Records for processing »
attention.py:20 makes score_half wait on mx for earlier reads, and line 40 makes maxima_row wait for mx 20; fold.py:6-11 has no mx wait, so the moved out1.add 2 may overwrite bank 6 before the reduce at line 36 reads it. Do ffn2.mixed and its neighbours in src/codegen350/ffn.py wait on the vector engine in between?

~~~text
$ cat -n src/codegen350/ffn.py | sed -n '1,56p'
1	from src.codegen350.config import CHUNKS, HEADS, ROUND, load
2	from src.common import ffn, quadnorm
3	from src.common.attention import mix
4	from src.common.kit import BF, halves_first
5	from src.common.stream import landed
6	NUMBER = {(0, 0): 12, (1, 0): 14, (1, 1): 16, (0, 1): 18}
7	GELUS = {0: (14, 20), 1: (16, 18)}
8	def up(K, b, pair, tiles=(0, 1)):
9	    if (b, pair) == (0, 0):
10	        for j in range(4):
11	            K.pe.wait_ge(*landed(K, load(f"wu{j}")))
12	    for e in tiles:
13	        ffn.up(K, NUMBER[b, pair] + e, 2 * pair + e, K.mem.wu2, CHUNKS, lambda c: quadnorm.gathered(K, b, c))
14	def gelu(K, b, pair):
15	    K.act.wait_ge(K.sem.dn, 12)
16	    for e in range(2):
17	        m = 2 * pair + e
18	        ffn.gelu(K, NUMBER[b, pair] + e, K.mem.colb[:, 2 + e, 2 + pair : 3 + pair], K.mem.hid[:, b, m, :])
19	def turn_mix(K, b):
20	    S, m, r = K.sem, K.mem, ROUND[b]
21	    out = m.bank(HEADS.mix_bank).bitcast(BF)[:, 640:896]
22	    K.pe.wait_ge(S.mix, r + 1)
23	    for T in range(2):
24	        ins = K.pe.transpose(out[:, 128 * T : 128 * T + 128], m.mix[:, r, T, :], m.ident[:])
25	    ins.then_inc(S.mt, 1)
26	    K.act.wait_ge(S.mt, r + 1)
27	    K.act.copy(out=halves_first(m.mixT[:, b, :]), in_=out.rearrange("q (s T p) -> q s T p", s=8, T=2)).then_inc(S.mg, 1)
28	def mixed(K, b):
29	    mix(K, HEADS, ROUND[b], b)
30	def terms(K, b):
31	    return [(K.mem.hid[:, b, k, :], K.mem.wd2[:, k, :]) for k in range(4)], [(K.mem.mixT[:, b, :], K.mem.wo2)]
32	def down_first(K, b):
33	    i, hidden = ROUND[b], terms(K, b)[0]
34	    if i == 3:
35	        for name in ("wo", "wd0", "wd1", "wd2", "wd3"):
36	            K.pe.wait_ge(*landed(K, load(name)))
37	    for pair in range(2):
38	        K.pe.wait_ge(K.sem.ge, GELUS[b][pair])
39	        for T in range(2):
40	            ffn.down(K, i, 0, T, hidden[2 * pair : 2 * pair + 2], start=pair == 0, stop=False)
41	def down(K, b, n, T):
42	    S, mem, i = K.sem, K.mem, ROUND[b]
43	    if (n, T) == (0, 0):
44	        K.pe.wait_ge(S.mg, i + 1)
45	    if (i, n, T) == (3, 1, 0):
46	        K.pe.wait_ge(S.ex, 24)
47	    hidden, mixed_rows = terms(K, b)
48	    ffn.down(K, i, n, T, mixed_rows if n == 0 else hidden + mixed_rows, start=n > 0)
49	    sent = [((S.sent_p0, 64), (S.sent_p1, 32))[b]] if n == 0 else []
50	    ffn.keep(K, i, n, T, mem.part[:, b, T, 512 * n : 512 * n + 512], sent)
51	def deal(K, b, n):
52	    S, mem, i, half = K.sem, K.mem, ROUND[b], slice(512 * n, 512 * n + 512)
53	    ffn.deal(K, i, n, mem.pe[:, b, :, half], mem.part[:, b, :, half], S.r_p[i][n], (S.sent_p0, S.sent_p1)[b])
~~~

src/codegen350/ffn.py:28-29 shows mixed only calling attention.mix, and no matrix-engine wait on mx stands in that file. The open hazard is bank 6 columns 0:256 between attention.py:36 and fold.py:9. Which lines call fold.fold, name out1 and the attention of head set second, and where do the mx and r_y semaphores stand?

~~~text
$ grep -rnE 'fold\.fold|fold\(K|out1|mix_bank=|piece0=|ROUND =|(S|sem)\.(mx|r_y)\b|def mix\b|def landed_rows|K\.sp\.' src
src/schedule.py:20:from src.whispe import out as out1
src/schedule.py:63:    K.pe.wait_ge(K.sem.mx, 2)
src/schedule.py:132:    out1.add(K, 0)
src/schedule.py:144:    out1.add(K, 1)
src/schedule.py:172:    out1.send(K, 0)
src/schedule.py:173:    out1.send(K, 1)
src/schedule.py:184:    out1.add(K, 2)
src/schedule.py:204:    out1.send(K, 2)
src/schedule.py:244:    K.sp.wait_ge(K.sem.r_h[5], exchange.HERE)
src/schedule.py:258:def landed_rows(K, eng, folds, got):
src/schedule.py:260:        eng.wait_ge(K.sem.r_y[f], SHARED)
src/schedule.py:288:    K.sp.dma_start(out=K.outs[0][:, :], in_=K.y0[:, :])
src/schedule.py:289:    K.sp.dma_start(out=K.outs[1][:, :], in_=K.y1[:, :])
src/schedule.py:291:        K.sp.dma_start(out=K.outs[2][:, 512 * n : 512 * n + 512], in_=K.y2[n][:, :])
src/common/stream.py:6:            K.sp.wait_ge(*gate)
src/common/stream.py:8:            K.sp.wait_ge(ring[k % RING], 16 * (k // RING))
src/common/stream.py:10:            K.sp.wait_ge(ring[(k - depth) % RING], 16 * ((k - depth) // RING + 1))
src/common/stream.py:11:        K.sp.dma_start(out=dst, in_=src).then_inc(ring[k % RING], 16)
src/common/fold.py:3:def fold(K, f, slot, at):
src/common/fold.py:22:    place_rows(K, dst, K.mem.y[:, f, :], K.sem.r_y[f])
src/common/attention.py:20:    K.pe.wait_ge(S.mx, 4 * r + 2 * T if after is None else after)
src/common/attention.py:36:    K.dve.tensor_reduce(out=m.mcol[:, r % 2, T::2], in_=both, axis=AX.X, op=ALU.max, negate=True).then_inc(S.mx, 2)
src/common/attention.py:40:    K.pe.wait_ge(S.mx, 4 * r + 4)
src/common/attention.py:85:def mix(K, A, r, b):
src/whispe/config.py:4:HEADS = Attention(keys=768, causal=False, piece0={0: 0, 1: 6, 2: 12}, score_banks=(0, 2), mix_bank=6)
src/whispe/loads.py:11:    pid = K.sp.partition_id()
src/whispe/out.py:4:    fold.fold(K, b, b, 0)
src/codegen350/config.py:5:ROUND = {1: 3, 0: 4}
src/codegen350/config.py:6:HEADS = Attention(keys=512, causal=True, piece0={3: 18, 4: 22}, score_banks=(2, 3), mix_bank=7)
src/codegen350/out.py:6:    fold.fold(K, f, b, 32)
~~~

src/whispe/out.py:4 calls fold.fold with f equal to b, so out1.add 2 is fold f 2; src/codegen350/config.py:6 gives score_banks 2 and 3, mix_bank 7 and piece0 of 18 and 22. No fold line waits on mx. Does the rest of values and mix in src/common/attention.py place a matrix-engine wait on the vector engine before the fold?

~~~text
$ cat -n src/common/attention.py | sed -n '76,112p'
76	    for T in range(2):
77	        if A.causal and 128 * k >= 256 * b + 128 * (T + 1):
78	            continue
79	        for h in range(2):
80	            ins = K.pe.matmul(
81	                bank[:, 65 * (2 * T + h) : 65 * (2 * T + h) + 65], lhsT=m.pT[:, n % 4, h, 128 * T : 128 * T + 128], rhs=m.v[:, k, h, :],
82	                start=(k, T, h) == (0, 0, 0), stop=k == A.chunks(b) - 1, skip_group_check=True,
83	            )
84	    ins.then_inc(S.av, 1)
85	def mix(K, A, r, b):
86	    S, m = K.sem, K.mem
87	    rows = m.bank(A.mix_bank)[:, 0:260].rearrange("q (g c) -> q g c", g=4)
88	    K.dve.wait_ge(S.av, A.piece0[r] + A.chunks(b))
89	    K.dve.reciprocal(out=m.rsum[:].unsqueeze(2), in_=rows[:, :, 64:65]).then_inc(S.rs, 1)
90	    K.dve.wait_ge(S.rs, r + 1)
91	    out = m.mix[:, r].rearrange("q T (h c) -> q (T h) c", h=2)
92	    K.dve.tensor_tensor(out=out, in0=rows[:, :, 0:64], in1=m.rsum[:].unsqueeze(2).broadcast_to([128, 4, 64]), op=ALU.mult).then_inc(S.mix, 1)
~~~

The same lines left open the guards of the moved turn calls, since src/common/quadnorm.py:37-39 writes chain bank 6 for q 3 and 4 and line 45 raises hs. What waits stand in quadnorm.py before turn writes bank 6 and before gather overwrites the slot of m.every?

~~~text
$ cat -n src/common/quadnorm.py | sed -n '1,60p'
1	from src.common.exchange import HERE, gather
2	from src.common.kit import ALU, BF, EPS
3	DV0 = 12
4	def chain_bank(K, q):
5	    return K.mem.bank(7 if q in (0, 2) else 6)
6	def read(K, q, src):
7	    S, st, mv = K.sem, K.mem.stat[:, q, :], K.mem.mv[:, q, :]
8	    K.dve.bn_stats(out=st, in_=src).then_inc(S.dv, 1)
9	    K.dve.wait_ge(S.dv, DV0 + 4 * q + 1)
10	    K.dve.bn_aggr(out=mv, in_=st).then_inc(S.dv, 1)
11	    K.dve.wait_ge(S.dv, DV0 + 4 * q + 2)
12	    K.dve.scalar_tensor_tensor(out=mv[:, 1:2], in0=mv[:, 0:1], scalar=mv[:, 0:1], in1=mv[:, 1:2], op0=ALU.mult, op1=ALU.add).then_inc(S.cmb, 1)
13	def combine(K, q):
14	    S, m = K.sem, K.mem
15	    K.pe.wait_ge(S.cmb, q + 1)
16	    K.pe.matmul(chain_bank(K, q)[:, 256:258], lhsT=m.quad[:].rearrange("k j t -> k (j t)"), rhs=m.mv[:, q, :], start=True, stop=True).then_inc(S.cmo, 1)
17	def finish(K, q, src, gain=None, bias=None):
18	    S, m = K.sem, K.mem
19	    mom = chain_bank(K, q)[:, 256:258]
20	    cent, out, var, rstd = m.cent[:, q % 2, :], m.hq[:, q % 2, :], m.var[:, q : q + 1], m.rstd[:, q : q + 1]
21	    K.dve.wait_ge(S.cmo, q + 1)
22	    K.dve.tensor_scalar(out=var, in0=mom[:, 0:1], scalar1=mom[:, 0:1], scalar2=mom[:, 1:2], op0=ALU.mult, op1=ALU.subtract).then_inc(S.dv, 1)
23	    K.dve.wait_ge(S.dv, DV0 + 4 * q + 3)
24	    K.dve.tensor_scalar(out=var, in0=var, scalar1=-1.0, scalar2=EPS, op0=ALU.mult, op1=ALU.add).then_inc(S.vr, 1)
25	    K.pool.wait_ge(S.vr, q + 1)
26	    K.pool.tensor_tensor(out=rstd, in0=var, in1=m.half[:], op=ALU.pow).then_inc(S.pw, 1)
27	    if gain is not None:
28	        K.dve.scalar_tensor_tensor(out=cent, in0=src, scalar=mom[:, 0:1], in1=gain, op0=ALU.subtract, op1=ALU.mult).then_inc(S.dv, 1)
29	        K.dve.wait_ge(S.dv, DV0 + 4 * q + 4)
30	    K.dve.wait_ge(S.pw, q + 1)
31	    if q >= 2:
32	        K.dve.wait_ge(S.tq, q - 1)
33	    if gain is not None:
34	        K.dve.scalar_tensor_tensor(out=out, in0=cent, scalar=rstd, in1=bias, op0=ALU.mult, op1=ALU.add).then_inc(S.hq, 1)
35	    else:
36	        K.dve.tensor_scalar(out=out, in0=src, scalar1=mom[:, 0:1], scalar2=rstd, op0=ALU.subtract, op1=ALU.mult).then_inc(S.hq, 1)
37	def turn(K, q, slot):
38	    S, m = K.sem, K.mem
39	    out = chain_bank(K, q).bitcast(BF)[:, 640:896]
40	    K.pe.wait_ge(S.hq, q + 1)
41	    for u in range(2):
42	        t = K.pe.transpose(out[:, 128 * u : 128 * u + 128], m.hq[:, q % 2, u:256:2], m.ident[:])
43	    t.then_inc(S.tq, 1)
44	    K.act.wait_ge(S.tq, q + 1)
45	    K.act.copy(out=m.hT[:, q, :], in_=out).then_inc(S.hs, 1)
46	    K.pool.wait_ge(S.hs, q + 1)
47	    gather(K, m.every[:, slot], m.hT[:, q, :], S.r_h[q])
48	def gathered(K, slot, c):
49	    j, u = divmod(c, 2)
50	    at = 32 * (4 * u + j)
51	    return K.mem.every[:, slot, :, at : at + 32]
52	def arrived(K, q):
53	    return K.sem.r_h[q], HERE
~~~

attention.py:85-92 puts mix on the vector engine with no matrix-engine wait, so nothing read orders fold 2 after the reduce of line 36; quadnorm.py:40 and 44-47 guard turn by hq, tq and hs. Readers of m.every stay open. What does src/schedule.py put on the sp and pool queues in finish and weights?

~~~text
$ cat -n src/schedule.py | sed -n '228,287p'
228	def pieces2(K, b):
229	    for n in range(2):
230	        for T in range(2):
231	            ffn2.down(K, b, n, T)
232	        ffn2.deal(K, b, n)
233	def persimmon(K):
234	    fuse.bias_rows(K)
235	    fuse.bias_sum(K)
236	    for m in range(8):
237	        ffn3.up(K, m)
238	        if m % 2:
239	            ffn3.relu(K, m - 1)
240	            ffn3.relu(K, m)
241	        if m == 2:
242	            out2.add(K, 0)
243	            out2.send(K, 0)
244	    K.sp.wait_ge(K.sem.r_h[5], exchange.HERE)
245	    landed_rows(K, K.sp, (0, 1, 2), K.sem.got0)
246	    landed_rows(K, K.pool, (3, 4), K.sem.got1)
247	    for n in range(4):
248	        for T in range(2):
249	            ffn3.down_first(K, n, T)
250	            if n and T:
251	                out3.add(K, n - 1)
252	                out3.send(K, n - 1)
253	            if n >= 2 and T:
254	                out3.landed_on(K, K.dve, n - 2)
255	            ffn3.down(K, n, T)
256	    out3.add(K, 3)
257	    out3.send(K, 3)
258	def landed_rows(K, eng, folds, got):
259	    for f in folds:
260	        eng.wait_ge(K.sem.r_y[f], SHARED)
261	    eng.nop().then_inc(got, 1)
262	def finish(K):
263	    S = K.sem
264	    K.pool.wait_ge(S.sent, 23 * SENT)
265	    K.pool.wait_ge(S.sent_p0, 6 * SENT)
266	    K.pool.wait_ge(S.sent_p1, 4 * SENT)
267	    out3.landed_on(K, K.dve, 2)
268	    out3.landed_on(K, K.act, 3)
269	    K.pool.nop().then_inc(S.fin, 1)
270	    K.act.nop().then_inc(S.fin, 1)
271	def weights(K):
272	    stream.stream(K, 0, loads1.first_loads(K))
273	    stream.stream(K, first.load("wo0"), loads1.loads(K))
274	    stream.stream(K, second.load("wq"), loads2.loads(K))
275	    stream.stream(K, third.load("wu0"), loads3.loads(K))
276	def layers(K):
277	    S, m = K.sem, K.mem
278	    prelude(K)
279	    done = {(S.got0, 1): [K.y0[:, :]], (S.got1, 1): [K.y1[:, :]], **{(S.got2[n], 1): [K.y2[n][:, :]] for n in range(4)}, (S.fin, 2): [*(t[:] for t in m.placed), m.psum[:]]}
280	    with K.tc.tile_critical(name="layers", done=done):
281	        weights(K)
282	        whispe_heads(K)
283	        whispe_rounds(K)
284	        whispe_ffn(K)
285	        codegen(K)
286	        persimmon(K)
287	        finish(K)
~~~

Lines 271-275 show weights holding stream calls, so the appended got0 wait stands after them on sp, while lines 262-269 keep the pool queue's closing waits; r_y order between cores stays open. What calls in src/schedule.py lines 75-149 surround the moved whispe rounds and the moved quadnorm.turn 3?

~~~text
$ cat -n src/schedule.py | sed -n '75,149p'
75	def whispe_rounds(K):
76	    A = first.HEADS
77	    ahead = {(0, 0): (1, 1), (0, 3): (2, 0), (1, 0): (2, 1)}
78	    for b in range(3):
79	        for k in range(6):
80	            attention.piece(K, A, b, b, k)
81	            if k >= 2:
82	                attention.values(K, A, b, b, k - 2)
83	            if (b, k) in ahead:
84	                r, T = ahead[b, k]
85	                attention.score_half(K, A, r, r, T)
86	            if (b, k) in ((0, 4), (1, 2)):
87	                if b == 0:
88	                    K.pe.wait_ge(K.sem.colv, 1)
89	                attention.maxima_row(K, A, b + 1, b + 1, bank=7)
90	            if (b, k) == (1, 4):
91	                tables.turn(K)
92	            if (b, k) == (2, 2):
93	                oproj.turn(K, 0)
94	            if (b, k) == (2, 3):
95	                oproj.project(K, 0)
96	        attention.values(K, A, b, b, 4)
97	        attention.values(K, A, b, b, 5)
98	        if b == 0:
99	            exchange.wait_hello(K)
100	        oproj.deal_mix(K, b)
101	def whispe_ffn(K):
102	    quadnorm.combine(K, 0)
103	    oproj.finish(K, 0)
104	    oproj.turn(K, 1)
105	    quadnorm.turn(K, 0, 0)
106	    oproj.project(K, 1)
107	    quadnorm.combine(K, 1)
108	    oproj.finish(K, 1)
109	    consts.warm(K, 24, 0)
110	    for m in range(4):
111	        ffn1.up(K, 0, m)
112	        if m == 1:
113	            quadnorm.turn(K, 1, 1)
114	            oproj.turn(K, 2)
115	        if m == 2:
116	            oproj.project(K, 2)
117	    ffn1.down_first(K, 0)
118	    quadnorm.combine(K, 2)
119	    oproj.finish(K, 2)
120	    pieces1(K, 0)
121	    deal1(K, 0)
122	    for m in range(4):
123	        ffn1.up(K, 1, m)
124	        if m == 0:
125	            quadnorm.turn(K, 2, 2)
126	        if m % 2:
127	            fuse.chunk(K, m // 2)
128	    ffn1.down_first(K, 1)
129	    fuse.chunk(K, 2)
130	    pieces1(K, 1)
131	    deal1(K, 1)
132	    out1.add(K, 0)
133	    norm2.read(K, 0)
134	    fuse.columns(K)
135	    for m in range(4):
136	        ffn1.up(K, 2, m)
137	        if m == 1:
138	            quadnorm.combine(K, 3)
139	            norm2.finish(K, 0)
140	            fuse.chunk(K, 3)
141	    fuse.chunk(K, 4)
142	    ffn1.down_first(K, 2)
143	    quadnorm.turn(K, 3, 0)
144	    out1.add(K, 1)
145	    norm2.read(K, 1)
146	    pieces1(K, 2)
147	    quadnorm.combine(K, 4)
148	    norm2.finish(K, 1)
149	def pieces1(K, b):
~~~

Assignment » Among the lines of the data above, find those with the word "project" and show them.

The answer »
95	                oproj.project(K, 0)
106	    oproj.project(K, 1)
116	            oproj.project(K, 2)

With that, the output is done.